WORK INSTRUCTIONS: Give back exactly the lines of the entries below from the line with "group_rms_norm(conv, g_conv_out[i], CONV_GROUPS)], axis=-1)" to the line with "drawn = base", inclusive, and only those.

[Extracted records]
# # # # # # #

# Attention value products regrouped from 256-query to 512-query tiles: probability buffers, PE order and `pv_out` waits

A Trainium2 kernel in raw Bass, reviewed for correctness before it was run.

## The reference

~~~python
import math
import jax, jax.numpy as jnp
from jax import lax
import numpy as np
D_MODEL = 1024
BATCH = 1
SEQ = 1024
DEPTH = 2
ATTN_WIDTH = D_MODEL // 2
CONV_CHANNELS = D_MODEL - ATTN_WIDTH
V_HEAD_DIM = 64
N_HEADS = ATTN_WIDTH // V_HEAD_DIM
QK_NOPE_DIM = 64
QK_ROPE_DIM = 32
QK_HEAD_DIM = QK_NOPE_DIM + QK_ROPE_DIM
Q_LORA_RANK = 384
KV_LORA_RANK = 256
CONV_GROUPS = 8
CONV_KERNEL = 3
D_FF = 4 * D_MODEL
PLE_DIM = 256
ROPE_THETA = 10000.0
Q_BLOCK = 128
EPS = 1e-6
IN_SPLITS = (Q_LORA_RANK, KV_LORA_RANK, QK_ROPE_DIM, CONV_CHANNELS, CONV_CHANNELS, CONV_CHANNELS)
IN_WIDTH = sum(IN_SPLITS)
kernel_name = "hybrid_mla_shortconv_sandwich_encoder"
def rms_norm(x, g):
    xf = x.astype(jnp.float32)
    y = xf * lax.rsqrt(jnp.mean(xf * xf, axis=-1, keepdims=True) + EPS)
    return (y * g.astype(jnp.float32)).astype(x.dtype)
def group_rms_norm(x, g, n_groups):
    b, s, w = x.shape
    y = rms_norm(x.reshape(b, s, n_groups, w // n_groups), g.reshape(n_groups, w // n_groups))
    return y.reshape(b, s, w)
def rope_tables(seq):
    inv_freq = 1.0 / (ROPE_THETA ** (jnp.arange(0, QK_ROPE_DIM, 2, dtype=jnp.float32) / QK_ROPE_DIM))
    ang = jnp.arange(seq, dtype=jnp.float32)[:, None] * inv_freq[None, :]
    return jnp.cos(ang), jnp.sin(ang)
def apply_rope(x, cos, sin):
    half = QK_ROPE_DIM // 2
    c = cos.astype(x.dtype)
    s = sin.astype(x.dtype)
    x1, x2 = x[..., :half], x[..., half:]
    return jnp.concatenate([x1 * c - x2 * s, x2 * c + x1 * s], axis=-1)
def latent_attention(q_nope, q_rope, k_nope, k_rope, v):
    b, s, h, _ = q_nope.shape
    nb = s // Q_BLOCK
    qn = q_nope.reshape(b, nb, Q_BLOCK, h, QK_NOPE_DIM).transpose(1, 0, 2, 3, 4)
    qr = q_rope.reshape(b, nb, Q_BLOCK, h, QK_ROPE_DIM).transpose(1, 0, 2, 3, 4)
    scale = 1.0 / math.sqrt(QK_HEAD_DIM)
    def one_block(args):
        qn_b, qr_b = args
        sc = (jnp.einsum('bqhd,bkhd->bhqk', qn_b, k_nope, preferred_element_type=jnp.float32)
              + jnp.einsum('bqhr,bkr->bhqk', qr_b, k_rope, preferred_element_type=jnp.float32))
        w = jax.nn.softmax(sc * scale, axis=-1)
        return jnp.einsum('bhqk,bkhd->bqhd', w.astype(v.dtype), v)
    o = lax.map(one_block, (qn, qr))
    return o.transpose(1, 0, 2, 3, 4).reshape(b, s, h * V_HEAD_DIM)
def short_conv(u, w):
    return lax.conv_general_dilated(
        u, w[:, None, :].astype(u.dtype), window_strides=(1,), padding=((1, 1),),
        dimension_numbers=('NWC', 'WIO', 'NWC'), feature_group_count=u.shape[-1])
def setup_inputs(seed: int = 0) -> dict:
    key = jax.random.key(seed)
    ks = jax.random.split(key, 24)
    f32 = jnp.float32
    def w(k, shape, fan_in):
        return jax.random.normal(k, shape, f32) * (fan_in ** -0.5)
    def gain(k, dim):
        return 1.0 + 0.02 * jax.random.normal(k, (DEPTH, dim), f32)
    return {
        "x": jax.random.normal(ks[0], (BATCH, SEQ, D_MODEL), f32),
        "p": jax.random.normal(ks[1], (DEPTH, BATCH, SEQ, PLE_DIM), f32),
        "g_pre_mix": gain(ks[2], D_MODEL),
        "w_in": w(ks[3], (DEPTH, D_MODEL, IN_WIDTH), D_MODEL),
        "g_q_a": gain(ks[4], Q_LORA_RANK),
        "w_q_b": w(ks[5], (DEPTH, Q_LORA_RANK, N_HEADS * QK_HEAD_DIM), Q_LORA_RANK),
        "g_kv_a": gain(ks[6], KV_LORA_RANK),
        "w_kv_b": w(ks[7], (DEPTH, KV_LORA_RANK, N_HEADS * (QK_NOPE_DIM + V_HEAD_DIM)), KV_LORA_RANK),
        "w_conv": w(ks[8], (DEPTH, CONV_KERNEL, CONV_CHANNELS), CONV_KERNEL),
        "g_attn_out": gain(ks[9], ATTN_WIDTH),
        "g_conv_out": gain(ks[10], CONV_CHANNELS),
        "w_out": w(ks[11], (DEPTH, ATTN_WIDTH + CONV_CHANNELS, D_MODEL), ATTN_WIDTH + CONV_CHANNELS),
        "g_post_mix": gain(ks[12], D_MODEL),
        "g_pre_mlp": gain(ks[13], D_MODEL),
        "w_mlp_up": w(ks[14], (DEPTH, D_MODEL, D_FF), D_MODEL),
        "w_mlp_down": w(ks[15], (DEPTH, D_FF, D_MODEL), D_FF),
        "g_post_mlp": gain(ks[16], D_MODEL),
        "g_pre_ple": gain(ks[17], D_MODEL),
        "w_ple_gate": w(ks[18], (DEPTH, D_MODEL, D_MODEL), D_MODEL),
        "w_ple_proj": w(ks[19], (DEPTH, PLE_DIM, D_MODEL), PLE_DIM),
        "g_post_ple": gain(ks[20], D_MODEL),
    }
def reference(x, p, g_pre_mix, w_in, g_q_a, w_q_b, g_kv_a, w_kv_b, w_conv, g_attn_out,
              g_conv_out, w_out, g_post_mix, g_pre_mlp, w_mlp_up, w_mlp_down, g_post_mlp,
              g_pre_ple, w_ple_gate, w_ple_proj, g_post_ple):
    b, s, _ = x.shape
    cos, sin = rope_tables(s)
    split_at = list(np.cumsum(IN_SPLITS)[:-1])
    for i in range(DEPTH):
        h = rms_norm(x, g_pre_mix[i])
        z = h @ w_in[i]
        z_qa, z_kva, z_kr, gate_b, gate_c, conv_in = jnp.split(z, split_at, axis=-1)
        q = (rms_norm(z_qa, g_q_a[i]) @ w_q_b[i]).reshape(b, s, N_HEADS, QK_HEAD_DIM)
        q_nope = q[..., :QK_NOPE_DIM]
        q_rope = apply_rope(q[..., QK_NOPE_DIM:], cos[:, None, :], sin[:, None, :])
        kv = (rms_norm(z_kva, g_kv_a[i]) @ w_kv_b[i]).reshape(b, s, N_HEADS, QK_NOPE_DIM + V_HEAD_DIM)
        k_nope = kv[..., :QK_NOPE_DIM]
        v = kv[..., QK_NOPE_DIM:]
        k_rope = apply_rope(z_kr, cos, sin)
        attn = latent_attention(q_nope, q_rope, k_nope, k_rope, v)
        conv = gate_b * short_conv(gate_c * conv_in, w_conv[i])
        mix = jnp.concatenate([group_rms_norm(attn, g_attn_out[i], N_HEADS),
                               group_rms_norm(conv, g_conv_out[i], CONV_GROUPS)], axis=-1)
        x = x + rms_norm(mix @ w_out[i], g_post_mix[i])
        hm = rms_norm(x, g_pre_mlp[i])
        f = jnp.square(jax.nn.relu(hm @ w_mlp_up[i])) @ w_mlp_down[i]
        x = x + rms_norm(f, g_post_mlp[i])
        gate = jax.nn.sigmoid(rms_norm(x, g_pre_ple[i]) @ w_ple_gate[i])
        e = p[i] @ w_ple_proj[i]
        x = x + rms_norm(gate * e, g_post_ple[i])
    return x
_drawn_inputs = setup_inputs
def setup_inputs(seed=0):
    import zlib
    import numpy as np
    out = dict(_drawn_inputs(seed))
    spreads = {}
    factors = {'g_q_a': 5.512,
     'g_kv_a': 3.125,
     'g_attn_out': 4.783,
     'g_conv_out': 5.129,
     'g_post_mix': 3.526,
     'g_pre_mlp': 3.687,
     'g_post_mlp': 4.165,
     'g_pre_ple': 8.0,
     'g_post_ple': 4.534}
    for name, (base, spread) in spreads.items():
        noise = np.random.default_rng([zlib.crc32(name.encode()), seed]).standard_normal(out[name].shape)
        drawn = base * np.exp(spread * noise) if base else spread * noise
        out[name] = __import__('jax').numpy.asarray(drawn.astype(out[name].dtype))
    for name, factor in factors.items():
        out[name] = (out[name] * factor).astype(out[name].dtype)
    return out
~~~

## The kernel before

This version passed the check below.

# # # # # # #

OUTPUT OF THE TASK:
                               group_rms_norm(conv, g_conv_out[i], CONV_GROUPS)], axis=-1)
        x = x + rms_norm(mix @ w_out[i], g_post_mix[i])
        hm = rms_norm(x, g_pre_mlp[i])
        f = jnp.square(jax.nn.relu(hm @ w_mlp_up[i])) @ w_mlp_down[i]
        x = x + rms_norm(f, g_post_mlp[i])
        gate = jax.nn.sigmoid(rms_norm(x, g_pre_ple[i]) @ w_ple_gate[i])
        e = p[i] @ w_ple_proj[i]
        x = x + rms_norm(gate * e, g_post_ple[i])
    return x
_drawn_inputs = setup_inputs
def setup_inputs(seed=0):
    import zlib
    import numpy as np
    out = dict(_drawn_inputs(seed))
    spreads = {}
    factors = {'g_q_a': 5.512,
     'g_kv_a': 3.125,
     'g_attn_out': 4.783,
     'g_conv_out': 5.129,
     'g_post_mix': 3.526,
     'g_pre_mlp': 3.687,
     'g_post_mlp': 4.165,
     'g_pre_ple': 8.0,
     'g_post_ple': 4.534}
    for name, (base, spread) in spreads.items():
        noise = np.random.default_rng([zlib.crc32(name.encode()), seed]).standard_normal(out[name].shape)
        drawn = base * np.exp(spread * noise) if base else spread * noise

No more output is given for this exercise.